Problem to work on
Of the records that follow, copy only the lines from the line containing "0:8], ACT.Sqrt).then_inc(s_rt, 1)" to the line containing "dve.wait_ge(s_gh, k +", both included, exactly as written.

Saved entries
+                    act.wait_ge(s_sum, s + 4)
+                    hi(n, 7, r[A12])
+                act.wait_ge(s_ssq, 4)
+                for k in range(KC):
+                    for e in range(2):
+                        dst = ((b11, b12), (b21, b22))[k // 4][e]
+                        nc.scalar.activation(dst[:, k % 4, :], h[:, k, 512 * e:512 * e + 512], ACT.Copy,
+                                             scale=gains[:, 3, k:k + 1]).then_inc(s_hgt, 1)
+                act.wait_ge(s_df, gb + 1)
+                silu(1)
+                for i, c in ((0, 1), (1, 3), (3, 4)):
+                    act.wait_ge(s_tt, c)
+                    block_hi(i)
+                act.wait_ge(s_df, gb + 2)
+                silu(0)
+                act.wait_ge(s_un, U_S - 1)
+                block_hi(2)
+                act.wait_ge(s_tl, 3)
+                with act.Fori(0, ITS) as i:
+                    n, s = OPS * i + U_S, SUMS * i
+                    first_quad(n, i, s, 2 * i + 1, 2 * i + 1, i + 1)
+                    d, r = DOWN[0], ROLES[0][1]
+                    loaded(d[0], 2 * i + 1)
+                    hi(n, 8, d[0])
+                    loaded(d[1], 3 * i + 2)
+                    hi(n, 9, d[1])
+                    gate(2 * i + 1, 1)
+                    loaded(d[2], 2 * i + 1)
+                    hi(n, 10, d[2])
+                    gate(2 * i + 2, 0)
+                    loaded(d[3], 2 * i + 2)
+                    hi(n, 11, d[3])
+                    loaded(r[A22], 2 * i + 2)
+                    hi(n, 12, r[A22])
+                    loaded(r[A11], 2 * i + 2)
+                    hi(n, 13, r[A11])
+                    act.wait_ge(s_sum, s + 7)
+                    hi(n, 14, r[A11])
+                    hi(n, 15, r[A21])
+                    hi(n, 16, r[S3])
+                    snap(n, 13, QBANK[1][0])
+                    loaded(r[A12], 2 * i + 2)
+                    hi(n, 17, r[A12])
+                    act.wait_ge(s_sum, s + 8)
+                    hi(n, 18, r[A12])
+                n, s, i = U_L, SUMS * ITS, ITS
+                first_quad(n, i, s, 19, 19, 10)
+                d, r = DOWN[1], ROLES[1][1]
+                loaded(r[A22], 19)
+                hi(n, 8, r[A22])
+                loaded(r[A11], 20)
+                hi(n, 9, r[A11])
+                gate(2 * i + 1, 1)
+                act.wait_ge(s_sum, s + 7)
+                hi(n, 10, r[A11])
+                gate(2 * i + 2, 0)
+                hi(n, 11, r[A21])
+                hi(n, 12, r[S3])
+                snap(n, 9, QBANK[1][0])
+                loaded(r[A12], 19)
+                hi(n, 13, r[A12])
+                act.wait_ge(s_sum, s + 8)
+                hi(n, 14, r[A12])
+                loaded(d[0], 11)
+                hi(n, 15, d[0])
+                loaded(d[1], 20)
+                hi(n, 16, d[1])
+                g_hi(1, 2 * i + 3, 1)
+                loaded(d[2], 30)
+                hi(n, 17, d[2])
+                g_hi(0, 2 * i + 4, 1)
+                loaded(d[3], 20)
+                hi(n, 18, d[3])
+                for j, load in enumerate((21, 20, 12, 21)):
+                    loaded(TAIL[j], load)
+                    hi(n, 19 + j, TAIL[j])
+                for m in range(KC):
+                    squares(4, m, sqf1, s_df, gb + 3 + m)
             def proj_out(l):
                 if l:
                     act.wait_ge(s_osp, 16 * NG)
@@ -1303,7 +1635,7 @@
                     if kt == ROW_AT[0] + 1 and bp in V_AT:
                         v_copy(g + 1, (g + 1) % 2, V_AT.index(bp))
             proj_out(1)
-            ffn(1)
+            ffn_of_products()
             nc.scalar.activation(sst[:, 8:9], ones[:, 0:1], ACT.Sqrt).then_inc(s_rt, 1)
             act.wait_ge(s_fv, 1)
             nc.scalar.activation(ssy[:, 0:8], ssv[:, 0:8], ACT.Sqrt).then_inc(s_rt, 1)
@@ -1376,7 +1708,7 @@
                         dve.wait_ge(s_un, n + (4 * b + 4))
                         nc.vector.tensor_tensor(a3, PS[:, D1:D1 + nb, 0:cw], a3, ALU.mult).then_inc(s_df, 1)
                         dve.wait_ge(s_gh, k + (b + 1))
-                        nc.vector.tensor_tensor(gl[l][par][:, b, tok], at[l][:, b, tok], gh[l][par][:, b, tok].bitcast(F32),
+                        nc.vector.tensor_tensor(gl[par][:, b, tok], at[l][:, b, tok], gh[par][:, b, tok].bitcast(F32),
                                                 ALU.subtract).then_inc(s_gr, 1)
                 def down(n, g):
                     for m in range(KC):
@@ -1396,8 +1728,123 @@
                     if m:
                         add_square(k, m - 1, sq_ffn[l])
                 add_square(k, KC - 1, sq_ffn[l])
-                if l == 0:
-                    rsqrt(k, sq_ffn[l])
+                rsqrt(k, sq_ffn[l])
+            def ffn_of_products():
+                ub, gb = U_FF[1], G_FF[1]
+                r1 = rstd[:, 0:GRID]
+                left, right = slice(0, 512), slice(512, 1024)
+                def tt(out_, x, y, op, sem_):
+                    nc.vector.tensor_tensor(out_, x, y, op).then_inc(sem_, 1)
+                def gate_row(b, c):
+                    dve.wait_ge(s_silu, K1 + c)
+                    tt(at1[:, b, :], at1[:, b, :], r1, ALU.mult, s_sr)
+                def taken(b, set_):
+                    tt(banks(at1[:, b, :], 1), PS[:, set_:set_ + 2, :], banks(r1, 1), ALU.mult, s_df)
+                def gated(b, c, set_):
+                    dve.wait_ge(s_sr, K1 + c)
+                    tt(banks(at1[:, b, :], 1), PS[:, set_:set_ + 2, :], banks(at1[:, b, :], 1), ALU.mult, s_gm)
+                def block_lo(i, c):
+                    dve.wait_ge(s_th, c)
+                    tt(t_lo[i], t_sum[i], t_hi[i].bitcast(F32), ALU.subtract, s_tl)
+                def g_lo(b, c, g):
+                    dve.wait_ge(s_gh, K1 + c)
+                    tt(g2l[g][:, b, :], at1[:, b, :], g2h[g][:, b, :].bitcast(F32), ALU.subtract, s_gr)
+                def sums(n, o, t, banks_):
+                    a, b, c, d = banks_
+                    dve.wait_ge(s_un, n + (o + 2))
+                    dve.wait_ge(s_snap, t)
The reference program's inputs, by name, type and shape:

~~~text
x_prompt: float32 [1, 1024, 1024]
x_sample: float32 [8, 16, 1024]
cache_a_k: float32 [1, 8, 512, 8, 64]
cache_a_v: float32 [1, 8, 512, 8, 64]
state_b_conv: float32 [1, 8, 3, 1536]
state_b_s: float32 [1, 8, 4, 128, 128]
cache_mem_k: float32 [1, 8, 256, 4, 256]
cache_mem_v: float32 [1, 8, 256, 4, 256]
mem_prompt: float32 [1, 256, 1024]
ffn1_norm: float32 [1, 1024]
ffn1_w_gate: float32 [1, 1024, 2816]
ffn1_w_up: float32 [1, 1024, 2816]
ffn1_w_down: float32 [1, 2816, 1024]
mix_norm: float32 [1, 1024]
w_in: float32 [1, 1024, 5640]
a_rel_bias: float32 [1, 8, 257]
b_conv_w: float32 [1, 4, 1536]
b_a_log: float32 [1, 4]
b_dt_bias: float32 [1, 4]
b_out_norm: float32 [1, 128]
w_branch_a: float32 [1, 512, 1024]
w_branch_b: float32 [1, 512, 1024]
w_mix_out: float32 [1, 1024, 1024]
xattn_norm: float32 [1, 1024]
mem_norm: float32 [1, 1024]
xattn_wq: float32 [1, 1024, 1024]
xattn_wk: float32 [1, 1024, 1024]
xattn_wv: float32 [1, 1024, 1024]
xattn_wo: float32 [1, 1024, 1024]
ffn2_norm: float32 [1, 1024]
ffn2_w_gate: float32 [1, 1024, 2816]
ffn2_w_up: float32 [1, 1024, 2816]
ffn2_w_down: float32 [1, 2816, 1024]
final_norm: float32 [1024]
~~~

Written solution
             nc.scalar.activation(ssy[:, 0:8], ssv[:, 0:8], ACT.Sqrt).then_inc(s_rt, 1)
@@ -1376,7 +1708,7 @@
                         dve.wait_ge(s_un, n + (4 * b + 4))
                         nc.vector.tensor_tensor(a3, PS[:, D1:D1 + nb, 0:cw], a3, ALU.mult).then_inc(s_df, 1)
                         dve.wait_ge(s_gh, k + (b + 1))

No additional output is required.